╭─ EXCERPTED RECORDS

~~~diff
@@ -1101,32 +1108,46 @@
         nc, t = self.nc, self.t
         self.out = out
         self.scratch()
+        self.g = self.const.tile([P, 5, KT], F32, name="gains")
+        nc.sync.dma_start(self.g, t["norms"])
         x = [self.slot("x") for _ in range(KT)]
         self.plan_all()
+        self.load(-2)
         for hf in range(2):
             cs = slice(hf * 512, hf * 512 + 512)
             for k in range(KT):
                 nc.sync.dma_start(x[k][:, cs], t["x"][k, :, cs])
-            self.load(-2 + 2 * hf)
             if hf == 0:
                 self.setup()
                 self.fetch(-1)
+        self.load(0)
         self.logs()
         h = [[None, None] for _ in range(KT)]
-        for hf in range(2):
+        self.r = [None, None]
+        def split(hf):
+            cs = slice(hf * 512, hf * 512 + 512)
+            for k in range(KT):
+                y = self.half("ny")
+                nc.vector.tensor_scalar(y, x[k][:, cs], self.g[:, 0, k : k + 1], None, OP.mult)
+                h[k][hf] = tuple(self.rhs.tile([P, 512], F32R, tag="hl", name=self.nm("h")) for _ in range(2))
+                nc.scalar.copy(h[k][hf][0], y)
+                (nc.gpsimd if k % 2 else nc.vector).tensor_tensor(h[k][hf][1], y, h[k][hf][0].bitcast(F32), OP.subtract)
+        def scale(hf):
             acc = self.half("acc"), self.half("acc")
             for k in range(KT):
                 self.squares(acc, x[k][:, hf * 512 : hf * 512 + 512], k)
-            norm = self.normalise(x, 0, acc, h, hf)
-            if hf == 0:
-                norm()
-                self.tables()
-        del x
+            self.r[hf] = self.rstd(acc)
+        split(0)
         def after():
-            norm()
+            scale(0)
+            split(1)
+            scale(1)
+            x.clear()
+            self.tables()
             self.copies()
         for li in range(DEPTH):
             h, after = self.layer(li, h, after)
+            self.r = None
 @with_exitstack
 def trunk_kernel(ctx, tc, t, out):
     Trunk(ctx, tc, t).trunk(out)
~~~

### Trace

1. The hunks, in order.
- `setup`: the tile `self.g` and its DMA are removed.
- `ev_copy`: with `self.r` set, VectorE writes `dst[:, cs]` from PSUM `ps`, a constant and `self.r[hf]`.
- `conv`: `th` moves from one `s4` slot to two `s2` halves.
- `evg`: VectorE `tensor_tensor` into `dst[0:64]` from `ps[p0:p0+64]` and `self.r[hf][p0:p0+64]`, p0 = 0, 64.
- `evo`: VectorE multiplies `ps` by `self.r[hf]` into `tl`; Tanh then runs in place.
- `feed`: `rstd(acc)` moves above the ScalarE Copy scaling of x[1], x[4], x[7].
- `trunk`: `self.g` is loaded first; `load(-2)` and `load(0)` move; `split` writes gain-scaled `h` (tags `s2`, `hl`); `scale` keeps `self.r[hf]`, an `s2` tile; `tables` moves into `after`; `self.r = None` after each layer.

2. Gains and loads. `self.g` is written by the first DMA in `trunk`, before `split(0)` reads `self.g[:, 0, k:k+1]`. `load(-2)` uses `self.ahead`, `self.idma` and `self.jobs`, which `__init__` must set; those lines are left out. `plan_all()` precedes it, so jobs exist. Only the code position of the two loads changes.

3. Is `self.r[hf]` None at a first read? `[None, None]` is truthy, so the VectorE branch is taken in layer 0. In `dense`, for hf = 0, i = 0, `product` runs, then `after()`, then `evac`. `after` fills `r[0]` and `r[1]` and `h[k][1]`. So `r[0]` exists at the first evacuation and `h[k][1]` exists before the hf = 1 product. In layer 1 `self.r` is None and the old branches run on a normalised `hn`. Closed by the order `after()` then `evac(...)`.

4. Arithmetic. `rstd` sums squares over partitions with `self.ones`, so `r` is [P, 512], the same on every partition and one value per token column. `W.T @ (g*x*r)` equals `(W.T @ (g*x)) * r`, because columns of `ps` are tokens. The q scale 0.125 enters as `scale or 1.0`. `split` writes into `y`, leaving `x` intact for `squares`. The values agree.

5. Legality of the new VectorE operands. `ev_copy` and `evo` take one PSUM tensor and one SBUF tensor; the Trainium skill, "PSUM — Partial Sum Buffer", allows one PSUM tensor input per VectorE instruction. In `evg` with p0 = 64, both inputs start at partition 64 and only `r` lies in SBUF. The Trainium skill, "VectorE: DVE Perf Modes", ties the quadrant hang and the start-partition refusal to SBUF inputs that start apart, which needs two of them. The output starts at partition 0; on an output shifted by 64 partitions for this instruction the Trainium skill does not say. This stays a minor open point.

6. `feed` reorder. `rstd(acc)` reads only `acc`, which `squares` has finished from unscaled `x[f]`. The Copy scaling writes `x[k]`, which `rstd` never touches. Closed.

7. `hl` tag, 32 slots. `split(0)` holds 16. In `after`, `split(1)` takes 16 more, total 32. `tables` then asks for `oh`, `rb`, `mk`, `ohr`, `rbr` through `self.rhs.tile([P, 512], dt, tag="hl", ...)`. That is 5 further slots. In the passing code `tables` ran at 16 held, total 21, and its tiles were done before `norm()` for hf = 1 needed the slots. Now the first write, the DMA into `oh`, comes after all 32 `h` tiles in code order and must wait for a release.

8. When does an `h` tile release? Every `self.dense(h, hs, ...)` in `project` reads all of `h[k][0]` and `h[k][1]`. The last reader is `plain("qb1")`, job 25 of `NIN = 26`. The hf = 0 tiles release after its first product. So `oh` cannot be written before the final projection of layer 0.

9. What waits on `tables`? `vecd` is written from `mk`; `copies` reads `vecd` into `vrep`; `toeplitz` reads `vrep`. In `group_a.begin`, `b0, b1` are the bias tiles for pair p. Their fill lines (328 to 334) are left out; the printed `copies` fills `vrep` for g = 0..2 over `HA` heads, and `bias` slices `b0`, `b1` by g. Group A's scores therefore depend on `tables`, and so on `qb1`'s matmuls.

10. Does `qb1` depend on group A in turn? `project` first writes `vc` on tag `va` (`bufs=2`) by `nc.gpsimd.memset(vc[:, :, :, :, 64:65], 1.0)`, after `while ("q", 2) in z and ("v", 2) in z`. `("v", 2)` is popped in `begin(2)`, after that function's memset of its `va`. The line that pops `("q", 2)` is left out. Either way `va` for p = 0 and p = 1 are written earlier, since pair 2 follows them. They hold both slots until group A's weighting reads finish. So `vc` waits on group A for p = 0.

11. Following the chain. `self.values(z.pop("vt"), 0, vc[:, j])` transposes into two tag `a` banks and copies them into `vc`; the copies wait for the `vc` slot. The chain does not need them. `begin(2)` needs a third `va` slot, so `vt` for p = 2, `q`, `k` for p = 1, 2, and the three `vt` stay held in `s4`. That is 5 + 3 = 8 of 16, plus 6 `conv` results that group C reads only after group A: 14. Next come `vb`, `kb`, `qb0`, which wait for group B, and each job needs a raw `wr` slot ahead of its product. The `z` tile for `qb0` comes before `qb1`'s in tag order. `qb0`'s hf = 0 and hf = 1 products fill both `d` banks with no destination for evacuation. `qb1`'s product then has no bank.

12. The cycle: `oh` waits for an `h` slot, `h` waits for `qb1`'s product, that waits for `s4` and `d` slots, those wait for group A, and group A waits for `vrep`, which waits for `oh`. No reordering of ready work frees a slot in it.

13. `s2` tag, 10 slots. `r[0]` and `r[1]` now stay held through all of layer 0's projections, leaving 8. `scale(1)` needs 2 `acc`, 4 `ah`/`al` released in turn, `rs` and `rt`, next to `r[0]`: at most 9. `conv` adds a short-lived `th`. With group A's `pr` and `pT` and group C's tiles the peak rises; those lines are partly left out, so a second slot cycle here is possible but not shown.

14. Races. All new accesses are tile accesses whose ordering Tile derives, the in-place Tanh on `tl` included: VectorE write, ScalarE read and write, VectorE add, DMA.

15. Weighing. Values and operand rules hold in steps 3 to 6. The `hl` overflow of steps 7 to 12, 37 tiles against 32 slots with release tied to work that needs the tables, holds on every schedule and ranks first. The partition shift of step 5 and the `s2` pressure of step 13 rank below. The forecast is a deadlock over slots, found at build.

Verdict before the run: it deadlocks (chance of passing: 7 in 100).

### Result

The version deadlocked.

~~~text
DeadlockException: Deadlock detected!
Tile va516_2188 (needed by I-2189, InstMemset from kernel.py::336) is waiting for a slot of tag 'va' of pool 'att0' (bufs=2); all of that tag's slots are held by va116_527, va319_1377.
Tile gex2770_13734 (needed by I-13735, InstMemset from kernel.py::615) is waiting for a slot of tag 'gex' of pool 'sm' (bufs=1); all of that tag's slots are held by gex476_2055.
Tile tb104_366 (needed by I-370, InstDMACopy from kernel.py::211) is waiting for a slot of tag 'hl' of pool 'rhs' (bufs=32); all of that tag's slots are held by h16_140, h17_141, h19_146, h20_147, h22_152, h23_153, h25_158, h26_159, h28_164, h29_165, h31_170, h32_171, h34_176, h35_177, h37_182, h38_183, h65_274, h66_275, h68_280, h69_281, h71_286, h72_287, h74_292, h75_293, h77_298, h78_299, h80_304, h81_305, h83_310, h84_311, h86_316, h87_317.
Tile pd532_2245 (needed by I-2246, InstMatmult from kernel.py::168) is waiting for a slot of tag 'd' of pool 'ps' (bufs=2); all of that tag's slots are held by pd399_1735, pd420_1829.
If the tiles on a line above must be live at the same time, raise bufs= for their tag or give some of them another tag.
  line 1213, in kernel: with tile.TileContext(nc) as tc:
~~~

╰─

REQUIRED ACTION: Copy out the range of lines above starting at the line with "5. Legality of" and ending at the line with "never touches. Closed.", exactly and including both.

OUTPUT:
5. Legality of the new VectorE operands. `ev_copy` and `evo` take one PSUM tensor and one SBUF tensor; the Trainium skill, "PSUM — Partial Sum Buffer", allows one PSUM tensor input per VectorE instruction. In `evg` with p0 = 64, both inputs start at partition 64 and only `r` lies in SBUF. The Trainium skill, "VectorE: DVE Perf Modes", ties the quadrant hang and the start-partition refusal to SBUF inputs that start apart, which needs two of them. The output starts at partition 0; on an output shifted by 64 partitions for this instruction the Trainium skill does not say. This stays a minor open point.

6. `feed` reorder. `rstd(acc)` reads only `acc`, which `squares` has finished from unscaled `x[f]`. The Copy scaling writes `x[k]`, which `rstd` never touches. Closed.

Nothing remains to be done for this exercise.